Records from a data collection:

= Beginning of Section =

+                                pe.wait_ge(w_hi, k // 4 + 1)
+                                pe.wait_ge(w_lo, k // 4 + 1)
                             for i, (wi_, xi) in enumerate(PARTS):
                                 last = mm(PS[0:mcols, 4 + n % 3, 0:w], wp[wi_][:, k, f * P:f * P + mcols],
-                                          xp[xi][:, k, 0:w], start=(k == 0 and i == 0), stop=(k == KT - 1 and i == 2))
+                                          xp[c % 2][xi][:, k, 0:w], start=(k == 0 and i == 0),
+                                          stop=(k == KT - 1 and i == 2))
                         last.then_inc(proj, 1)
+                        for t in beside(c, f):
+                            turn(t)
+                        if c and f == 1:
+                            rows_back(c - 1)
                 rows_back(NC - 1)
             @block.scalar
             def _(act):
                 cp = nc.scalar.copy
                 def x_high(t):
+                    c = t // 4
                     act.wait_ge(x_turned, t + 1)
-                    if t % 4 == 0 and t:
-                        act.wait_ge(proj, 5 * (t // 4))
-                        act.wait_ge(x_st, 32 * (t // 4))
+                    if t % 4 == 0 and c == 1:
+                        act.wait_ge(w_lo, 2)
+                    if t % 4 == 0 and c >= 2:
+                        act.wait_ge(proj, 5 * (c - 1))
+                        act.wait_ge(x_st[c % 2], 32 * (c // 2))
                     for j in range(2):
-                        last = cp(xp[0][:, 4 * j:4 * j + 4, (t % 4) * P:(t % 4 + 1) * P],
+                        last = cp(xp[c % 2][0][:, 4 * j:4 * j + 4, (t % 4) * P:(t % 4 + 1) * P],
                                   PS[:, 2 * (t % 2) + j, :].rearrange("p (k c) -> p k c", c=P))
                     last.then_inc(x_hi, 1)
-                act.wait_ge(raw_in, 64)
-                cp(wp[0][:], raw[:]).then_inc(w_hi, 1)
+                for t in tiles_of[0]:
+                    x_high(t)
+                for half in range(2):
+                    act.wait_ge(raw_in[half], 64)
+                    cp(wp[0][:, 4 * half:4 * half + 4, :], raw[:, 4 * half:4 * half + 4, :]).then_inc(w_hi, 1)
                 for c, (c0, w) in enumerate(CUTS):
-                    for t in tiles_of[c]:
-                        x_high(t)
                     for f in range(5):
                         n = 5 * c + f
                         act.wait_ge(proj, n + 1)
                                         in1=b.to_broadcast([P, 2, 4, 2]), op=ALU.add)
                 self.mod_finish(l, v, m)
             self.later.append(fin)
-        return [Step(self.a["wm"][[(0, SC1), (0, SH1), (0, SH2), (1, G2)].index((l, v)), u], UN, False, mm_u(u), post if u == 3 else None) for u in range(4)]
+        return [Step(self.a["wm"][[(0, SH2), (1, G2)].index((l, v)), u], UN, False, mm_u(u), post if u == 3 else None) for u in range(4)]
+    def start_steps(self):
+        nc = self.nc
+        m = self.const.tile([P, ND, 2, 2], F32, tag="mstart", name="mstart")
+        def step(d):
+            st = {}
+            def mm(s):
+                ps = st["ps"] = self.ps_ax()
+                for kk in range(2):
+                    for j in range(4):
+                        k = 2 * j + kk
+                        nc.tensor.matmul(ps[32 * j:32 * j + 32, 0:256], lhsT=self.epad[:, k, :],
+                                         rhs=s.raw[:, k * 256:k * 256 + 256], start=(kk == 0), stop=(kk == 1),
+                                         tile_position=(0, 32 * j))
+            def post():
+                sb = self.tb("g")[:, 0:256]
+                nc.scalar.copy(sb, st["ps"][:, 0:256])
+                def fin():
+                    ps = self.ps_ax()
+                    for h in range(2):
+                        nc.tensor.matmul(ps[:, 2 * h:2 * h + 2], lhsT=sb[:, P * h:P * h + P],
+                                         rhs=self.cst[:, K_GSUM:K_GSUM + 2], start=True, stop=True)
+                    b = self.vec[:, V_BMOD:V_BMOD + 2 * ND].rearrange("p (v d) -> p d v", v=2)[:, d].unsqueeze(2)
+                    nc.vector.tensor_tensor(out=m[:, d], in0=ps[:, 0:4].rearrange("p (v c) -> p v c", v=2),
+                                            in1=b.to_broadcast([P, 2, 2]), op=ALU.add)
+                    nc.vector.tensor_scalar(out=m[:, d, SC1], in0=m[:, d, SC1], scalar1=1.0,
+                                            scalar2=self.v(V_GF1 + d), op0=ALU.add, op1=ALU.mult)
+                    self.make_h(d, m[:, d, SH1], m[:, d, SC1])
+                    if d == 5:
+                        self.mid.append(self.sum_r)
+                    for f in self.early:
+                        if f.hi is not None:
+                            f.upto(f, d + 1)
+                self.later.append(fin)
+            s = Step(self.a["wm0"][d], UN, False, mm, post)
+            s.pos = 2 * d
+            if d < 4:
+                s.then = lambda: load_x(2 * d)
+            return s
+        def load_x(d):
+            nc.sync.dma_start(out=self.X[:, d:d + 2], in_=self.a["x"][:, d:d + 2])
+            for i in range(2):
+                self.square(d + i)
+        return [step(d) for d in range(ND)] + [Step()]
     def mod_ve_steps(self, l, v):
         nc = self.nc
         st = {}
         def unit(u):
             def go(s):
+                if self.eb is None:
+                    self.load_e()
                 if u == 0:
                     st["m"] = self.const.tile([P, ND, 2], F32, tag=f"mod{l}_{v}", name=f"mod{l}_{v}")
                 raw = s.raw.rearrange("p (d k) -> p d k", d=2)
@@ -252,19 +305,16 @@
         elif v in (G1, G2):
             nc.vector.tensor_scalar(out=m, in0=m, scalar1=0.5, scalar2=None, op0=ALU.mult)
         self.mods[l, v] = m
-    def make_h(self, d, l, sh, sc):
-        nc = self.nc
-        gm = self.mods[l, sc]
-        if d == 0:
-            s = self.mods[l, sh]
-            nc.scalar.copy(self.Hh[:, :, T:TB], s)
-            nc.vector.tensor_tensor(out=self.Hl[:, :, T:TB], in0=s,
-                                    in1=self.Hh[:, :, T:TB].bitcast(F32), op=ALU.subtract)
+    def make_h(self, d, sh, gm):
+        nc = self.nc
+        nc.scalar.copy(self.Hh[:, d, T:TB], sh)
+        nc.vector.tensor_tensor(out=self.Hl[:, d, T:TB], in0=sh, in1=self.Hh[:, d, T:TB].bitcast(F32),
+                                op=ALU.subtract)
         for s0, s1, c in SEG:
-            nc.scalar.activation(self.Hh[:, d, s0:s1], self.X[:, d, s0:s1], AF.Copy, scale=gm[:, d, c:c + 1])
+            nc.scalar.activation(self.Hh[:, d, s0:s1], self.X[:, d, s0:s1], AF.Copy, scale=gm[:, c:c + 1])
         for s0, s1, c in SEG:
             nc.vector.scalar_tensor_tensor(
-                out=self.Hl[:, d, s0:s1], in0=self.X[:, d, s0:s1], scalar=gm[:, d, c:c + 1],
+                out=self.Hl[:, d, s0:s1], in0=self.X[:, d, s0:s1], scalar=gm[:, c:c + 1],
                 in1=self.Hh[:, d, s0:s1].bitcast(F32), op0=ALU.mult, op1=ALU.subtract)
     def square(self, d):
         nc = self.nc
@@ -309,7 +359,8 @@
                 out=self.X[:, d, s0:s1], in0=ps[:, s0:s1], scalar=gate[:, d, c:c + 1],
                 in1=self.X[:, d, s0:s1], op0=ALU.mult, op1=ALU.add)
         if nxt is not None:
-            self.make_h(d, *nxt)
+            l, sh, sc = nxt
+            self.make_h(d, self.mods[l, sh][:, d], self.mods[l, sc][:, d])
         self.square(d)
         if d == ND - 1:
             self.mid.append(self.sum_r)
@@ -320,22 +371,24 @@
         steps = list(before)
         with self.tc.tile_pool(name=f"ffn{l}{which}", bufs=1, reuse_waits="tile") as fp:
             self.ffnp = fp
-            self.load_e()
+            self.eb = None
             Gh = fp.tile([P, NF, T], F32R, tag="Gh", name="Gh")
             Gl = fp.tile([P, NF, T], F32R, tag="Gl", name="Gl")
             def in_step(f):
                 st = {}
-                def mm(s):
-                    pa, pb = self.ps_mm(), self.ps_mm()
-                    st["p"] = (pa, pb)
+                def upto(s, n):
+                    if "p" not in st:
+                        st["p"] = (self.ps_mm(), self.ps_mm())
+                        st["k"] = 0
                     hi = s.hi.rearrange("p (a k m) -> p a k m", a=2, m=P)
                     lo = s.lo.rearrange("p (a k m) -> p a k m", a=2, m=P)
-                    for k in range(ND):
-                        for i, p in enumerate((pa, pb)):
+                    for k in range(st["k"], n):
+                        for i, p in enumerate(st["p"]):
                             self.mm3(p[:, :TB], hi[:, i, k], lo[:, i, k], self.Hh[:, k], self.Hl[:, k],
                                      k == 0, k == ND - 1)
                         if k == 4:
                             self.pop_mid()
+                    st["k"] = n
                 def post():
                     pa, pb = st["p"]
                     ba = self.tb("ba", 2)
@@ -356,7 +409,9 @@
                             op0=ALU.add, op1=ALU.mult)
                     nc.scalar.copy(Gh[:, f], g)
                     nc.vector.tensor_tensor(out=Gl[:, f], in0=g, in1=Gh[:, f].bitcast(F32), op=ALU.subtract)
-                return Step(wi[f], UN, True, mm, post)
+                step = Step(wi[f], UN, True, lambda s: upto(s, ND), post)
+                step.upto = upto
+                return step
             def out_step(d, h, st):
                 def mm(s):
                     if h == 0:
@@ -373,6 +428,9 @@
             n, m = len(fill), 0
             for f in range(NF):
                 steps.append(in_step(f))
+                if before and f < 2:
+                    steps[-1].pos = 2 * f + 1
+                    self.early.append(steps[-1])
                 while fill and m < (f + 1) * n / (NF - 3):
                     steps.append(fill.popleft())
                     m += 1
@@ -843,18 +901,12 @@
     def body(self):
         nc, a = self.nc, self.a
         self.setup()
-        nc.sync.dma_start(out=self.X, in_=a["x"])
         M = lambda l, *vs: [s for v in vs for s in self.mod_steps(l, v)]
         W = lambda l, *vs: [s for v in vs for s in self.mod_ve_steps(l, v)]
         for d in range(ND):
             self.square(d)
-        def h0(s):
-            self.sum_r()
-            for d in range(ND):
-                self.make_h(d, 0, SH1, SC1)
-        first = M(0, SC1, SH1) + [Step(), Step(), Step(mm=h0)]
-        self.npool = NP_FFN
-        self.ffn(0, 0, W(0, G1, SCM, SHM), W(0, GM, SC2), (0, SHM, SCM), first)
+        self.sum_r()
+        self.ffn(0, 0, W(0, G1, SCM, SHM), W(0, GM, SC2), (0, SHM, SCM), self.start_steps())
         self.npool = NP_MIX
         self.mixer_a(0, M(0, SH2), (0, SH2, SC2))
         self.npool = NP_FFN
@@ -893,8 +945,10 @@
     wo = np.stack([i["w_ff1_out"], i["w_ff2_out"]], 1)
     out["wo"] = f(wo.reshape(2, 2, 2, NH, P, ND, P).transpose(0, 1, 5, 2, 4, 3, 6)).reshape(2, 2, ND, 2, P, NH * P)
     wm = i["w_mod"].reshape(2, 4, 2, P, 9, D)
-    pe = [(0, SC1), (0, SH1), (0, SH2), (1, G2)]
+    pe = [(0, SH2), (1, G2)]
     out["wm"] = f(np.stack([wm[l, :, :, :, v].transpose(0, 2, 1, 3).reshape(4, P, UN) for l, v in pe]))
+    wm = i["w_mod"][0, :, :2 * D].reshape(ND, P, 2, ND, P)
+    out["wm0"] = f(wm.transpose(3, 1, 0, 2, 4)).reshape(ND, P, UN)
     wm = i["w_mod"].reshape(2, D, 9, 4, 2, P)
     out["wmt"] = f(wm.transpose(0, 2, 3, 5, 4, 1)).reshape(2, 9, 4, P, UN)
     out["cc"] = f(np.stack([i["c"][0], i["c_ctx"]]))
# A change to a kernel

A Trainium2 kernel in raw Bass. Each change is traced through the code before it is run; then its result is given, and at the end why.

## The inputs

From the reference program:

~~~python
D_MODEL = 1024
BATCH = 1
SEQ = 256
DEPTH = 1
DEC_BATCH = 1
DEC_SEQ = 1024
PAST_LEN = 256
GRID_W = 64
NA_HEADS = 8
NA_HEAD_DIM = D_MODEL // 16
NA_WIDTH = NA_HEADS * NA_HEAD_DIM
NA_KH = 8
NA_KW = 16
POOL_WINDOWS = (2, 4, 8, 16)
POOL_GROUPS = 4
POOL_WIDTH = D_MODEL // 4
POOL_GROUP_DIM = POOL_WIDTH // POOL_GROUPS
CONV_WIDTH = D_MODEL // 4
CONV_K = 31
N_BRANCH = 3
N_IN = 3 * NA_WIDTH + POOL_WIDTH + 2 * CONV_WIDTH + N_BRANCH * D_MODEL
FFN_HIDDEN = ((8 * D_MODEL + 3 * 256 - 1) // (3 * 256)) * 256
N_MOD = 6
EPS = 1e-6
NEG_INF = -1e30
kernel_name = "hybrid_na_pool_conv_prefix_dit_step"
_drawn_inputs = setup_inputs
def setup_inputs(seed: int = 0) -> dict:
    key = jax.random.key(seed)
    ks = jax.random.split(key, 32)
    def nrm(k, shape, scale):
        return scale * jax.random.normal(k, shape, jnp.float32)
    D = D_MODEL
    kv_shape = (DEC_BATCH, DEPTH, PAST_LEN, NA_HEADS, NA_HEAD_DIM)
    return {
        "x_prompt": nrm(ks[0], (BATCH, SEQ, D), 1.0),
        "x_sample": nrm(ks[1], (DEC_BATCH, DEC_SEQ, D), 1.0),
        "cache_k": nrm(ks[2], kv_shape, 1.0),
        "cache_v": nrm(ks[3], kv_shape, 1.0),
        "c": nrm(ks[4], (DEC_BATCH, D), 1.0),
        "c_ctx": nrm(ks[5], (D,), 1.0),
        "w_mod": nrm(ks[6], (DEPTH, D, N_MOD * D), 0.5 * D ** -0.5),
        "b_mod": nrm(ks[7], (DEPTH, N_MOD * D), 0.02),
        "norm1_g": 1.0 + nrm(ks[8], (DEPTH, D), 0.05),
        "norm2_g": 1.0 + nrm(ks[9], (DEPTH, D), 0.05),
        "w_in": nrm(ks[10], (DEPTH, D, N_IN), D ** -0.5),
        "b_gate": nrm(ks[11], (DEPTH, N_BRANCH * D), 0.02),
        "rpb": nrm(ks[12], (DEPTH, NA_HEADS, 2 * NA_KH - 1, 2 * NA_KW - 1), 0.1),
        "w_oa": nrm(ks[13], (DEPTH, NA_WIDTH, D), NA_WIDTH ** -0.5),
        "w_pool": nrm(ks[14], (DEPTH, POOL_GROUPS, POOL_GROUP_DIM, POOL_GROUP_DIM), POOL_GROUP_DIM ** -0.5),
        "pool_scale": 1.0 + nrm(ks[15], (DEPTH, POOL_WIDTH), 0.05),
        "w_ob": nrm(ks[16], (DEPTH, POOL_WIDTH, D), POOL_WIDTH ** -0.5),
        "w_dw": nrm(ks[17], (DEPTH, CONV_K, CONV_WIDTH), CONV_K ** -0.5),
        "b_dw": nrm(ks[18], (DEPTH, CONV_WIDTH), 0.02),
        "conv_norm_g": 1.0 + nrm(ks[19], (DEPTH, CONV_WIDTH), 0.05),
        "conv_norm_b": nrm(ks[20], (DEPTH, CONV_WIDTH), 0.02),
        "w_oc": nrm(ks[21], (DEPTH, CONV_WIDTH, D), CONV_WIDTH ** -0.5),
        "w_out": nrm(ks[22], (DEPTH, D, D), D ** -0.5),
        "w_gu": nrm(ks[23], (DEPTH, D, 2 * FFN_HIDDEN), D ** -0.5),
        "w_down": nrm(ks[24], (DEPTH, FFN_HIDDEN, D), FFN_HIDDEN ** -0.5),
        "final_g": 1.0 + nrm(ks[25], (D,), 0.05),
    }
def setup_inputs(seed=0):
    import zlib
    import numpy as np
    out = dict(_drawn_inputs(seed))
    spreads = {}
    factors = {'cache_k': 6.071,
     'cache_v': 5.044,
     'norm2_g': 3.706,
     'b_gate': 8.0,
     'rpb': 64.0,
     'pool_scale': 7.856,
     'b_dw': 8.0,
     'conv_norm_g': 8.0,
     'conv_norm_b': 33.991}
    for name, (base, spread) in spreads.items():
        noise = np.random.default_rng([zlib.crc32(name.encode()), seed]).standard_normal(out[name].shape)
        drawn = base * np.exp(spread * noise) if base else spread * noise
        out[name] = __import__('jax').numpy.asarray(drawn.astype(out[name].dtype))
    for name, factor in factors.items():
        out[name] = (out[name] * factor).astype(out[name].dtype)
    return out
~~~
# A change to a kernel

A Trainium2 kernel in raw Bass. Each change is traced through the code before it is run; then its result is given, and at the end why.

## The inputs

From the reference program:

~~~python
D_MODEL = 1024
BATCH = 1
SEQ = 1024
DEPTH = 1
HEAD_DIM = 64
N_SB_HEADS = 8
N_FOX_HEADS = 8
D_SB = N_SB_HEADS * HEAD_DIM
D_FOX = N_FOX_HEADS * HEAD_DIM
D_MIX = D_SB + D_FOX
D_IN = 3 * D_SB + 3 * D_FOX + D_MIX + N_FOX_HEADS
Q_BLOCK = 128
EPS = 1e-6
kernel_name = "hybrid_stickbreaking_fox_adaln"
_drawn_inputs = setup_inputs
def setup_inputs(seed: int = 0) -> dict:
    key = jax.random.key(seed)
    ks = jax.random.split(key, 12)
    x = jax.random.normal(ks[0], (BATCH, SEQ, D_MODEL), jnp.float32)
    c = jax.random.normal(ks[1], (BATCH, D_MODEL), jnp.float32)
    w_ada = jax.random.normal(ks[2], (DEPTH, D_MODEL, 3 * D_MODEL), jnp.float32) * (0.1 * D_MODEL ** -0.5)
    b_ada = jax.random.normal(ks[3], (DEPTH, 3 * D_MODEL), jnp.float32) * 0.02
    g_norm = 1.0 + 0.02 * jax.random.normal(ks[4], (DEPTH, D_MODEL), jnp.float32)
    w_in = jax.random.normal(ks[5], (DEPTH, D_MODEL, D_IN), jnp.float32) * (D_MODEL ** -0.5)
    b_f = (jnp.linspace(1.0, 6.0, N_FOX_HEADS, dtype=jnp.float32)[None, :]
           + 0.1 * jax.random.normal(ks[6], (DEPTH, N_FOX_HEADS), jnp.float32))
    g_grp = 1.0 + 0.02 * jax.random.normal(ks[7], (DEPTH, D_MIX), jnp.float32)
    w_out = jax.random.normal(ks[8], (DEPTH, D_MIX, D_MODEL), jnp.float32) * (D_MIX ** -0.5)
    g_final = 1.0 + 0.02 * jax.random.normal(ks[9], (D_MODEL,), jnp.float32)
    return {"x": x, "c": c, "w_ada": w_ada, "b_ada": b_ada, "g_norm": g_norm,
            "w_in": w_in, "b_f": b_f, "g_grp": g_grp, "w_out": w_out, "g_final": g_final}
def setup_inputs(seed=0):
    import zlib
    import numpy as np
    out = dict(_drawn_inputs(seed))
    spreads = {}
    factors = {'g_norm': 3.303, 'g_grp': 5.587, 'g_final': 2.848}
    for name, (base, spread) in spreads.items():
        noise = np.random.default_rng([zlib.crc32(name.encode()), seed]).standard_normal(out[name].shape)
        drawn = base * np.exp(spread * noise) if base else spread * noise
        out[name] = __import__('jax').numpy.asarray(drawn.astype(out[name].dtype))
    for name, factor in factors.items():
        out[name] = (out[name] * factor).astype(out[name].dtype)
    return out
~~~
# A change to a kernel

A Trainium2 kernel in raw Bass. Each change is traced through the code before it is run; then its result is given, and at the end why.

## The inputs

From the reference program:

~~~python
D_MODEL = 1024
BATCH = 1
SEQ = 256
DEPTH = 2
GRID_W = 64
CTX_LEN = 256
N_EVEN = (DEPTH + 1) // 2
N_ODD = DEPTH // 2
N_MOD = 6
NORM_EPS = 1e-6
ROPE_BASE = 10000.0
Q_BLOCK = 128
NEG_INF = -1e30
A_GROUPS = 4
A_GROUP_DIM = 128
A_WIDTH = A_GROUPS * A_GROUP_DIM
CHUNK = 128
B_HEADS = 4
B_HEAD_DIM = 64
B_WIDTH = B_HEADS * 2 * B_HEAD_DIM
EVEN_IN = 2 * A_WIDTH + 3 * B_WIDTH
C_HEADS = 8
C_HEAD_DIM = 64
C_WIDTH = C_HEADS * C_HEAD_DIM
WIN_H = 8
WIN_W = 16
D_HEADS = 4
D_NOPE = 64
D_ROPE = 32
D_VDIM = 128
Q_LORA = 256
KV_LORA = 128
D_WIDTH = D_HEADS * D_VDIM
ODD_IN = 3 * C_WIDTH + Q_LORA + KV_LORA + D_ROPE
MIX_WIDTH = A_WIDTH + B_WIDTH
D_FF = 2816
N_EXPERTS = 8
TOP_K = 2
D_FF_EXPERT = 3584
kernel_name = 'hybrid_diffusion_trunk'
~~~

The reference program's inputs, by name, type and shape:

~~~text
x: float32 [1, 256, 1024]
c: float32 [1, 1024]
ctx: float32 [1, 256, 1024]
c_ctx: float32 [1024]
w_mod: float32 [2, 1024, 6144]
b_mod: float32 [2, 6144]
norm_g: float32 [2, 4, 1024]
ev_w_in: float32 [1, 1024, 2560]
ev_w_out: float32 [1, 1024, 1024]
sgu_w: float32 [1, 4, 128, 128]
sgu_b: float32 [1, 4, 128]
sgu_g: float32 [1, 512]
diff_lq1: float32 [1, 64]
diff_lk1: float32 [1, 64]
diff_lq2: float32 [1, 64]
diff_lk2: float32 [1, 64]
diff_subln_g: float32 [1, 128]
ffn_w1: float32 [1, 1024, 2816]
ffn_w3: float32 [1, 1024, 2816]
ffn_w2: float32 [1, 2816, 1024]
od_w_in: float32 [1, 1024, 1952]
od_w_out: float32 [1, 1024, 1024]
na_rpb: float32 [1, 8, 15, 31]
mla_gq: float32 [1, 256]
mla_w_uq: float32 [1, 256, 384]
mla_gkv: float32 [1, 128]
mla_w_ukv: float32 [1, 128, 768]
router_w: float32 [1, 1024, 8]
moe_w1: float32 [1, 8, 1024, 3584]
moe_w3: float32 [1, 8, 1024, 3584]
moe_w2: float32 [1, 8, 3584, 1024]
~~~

= End of Section =

**Task objective**
Where in the records above does the word "stop" appear? Copy each line that holds it.

**Written solution**
-                                          xp[xi][:, k, 0:w], start=(k == 0 and i == 0), stop=(k == KT - 1 and i == 2))
+                                          stop=(k == KT - 1 and i == 2))
+                                         rhs=s.raw[:, k * 256:k * 256 + 256], start=(kk == 0), stop=(kk == 1),
+                                         rhs=self.cst[:, K_GSUM:K_GSUM + 2], start=True, stop=True)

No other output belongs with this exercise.